Data entries:
_____

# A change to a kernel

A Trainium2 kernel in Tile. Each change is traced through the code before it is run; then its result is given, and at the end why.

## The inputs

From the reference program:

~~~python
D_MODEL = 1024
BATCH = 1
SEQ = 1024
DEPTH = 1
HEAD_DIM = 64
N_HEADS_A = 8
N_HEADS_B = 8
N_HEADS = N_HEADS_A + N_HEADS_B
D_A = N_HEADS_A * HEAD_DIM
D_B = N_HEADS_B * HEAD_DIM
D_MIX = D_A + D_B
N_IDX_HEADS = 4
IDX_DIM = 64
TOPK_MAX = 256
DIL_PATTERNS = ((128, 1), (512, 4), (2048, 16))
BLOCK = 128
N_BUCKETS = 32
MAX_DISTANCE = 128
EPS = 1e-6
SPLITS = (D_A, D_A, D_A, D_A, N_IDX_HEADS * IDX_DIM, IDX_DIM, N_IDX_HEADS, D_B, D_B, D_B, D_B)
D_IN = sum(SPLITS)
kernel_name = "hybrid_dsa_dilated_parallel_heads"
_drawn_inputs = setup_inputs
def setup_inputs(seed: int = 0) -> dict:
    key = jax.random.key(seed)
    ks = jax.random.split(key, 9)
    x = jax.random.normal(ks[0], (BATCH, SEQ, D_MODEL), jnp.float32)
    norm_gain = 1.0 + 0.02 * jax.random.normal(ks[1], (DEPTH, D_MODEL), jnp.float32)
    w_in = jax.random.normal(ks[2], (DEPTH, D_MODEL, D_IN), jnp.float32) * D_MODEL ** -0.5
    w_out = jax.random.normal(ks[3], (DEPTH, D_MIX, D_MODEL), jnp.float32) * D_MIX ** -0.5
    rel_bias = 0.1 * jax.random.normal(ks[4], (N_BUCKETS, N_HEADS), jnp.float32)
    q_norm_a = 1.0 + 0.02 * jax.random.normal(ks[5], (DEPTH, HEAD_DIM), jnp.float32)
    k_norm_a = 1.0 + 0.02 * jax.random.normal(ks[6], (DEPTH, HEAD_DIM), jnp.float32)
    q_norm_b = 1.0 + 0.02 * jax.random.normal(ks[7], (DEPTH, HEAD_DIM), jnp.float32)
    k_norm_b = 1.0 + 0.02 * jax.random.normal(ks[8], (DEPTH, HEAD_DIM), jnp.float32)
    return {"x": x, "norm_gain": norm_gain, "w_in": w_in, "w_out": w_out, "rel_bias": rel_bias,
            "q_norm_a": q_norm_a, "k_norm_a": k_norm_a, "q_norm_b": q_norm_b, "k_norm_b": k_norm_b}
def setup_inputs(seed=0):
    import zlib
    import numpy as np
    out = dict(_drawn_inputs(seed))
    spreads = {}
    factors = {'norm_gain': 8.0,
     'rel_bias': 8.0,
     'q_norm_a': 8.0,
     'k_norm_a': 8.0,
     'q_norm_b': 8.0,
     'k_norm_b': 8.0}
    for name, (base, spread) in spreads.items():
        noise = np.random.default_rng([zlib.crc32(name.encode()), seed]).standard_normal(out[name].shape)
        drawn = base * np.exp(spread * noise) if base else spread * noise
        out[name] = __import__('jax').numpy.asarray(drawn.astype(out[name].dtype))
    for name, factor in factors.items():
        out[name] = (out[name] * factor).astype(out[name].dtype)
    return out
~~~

_____

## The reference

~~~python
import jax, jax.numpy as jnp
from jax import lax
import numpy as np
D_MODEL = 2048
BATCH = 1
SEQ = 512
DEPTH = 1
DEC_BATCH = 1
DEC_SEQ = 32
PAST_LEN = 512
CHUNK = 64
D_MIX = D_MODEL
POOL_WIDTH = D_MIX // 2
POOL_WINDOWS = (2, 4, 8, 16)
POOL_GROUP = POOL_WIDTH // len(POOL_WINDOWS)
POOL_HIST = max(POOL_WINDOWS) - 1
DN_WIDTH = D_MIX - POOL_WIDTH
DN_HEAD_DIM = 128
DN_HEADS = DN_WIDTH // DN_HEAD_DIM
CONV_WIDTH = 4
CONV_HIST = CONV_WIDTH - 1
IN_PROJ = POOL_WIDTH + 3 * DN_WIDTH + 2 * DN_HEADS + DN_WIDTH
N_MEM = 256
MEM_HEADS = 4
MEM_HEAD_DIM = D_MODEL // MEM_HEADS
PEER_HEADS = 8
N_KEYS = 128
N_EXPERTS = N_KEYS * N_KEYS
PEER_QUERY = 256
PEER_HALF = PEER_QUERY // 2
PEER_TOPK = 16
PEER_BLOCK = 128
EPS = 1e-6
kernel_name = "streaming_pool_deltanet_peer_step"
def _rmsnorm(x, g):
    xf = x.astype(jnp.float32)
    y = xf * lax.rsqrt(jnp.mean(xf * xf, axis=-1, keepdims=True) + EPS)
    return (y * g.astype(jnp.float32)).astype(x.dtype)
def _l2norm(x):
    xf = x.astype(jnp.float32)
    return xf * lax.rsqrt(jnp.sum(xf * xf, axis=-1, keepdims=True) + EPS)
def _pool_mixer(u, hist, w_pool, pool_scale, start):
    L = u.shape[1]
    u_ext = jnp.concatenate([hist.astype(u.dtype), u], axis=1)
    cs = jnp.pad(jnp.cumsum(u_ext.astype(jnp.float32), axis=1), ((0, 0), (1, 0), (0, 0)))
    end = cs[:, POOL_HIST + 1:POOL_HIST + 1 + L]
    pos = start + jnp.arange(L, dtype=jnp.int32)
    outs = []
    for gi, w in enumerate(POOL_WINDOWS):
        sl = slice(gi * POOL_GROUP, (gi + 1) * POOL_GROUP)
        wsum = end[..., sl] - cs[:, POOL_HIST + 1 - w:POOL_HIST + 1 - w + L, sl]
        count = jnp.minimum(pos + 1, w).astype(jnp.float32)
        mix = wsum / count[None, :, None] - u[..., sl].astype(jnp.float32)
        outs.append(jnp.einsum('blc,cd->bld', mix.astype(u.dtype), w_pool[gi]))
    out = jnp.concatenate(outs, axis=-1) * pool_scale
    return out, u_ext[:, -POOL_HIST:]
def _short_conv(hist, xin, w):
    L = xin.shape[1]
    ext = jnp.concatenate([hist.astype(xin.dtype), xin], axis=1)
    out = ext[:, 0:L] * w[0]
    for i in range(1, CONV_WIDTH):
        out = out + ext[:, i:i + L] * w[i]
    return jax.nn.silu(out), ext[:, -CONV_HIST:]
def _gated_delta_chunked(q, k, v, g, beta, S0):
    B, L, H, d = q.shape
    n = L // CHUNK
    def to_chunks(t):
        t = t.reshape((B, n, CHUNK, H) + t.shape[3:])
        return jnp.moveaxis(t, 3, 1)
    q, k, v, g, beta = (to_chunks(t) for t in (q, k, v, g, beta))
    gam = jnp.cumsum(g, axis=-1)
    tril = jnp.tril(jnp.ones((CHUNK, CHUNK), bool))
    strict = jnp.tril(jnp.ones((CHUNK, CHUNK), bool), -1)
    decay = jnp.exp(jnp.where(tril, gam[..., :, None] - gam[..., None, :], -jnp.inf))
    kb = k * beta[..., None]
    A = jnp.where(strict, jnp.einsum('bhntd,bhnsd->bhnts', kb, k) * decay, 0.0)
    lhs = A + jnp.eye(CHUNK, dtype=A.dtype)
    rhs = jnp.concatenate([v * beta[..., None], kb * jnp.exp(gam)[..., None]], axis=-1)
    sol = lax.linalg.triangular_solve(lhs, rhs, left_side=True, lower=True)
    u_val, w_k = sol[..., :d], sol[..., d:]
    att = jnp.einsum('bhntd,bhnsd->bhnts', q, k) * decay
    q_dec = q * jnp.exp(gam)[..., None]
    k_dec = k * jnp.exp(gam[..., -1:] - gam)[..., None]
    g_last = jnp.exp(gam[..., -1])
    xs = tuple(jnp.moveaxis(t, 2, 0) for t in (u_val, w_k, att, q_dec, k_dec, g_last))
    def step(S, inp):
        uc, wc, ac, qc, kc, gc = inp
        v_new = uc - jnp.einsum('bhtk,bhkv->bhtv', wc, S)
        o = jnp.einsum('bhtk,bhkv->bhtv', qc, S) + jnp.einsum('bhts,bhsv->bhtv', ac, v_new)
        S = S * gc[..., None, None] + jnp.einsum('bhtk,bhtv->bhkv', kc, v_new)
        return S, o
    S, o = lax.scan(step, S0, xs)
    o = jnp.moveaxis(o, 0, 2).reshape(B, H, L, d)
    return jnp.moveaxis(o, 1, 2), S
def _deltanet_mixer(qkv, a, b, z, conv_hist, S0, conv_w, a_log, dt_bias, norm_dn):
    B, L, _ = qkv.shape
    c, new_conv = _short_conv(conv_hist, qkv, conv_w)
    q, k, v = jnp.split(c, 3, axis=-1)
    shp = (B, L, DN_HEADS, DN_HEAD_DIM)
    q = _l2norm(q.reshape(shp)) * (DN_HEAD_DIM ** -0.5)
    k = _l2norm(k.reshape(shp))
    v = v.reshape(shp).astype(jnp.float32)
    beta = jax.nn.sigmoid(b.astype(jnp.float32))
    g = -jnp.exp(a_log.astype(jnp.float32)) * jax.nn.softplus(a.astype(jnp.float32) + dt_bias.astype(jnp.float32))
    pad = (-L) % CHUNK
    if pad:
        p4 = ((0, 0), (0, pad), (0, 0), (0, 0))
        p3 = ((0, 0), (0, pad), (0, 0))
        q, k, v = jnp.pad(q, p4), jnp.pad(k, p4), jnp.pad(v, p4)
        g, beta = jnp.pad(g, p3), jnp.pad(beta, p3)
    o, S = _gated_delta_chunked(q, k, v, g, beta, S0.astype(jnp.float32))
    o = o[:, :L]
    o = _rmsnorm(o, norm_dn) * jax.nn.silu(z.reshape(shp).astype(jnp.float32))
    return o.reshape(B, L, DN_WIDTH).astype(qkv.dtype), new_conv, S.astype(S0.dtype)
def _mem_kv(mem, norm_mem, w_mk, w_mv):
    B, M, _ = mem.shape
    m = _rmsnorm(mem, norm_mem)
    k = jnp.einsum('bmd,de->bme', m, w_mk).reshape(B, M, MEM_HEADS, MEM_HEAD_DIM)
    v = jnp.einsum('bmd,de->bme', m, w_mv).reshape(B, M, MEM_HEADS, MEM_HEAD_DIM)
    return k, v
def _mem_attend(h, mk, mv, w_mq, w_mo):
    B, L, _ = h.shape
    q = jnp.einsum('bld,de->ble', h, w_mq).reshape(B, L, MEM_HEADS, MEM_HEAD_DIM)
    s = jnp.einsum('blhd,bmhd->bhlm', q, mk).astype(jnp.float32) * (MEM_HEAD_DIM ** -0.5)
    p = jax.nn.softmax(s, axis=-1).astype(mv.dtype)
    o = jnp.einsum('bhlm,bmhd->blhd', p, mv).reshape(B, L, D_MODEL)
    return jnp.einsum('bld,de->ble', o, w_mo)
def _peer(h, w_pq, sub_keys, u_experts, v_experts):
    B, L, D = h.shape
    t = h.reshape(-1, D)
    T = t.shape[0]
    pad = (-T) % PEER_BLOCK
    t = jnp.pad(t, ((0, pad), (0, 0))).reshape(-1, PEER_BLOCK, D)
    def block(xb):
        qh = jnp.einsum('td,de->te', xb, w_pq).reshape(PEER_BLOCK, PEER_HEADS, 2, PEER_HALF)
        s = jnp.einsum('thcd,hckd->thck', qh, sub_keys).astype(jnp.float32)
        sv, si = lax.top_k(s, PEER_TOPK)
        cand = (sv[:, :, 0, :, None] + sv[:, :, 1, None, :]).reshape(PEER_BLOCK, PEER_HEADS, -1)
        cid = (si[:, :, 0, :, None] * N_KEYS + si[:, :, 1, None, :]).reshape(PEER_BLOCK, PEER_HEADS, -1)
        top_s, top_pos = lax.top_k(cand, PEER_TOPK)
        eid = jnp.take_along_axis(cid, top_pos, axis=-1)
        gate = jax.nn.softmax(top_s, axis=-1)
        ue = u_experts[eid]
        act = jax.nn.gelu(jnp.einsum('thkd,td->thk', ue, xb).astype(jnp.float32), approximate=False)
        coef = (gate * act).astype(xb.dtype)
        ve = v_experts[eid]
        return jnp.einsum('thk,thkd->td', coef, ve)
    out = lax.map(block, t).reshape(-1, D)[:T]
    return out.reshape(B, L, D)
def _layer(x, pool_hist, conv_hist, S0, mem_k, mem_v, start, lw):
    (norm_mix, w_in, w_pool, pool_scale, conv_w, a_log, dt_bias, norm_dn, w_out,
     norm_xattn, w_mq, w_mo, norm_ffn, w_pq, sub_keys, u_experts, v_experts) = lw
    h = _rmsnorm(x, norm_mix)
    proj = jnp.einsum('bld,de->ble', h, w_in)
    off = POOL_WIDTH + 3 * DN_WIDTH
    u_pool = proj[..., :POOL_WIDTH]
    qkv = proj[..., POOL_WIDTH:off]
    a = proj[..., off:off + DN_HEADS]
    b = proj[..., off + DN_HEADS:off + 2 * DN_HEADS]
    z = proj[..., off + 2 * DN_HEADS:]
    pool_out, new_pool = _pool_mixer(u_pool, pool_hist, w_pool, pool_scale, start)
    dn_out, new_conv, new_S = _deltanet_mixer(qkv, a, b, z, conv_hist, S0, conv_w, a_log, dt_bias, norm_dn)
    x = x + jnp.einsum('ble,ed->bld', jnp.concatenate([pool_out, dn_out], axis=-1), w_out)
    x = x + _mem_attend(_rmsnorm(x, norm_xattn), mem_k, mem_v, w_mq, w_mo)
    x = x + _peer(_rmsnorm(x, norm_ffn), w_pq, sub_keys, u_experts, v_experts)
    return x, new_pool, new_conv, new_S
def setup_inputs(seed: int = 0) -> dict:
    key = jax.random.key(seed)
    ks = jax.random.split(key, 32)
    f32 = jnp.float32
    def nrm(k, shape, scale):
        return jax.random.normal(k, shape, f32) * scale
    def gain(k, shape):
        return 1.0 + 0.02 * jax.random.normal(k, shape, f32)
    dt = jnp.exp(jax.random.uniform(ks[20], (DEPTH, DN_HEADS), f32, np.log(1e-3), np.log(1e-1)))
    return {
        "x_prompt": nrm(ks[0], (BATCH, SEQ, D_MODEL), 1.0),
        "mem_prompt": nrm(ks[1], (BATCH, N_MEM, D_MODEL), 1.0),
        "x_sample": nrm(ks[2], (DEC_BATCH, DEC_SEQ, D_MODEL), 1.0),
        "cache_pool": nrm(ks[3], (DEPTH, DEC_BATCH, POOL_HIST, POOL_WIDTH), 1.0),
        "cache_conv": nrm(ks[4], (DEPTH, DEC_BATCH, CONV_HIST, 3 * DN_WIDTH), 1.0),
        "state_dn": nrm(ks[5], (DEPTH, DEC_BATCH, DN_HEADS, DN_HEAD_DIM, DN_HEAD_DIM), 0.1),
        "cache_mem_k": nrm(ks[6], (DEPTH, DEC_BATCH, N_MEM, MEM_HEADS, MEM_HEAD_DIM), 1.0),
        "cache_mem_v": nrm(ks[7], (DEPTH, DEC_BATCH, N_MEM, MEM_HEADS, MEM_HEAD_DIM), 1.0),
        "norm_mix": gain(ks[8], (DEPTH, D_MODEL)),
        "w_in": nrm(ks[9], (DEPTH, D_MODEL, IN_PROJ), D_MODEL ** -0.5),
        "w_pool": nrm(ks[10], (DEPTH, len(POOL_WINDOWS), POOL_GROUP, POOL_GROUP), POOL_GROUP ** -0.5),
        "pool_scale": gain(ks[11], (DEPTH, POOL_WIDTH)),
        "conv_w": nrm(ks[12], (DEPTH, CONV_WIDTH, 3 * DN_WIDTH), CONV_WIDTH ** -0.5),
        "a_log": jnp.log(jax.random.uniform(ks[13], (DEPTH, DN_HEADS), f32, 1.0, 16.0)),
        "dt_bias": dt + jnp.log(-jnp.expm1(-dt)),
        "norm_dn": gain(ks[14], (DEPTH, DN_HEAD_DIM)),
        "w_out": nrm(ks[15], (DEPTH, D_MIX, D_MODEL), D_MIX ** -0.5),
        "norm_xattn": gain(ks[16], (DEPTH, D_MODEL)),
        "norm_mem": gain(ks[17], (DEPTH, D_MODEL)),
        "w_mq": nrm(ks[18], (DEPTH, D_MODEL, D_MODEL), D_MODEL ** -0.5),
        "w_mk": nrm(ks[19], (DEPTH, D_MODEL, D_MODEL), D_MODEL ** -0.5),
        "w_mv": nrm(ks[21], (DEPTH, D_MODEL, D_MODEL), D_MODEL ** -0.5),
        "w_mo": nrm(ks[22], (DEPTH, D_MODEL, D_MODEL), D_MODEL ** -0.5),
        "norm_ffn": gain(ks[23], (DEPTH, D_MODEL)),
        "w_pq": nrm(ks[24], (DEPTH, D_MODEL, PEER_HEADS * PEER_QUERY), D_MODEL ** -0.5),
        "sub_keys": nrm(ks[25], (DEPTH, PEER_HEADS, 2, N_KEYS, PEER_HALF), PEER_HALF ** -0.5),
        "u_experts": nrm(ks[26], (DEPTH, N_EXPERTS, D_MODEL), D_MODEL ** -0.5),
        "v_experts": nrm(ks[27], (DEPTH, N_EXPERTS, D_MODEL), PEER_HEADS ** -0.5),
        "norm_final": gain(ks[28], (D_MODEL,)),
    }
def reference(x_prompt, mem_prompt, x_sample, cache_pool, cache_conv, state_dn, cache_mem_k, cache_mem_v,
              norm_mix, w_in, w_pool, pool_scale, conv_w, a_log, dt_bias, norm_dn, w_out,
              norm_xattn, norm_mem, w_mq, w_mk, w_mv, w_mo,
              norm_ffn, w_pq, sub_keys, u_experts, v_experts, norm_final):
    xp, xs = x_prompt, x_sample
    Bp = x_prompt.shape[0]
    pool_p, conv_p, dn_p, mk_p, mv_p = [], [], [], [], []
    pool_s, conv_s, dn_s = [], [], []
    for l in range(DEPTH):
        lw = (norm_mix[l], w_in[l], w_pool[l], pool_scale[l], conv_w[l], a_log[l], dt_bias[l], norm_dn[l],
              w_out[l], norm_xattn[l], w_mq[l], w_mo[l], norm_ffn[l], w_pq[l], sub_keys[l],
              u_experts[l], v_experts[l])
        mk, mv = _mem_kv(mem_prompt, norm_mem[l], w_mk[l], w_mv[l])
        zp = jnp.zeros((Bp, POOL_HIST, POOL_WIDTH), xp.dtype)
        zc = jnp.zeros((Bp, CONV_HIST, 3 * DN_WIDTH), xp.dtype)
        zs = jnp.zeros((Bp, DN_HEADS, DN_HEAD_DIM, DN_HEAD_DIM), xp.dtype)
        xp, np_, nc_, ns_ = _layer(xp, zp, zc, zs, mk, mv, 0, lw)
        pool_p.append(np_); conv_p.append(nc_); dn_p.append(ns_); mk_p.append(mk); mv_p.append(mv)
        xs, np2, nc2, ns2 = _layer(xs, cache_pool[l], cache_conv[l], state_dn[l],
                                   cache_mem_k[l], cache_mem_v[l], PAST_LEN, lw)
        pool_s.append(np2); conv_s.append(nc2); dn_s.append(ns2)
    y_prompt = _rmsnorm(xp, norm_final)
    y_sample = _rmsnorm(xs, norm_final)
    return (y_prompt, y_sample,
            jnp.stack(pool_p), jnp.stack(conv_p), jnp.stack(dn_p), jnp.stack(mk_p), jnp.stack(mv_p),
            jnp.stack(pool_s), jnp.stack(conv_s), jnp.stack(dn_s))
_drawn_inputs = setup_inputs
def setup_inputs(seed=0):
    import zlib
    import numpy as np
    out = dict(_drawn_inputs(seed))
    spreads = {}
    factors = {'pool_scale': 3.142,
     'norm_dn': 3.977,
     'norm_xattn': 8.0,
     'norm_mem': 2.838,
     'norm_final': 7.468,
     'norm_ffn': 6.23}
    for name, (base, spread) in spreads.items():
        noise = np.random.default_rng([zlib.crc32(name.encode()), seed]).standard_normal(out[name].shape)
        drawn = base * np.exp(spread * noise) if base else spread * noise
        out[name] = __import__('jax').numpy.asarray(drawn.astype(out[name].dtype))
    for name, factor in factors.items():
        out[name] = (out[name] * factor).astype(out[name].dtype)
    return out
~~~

_____

Required action:
In the entries above, count each line with "SPLITS"; reply with the total only.

Result of the task:
2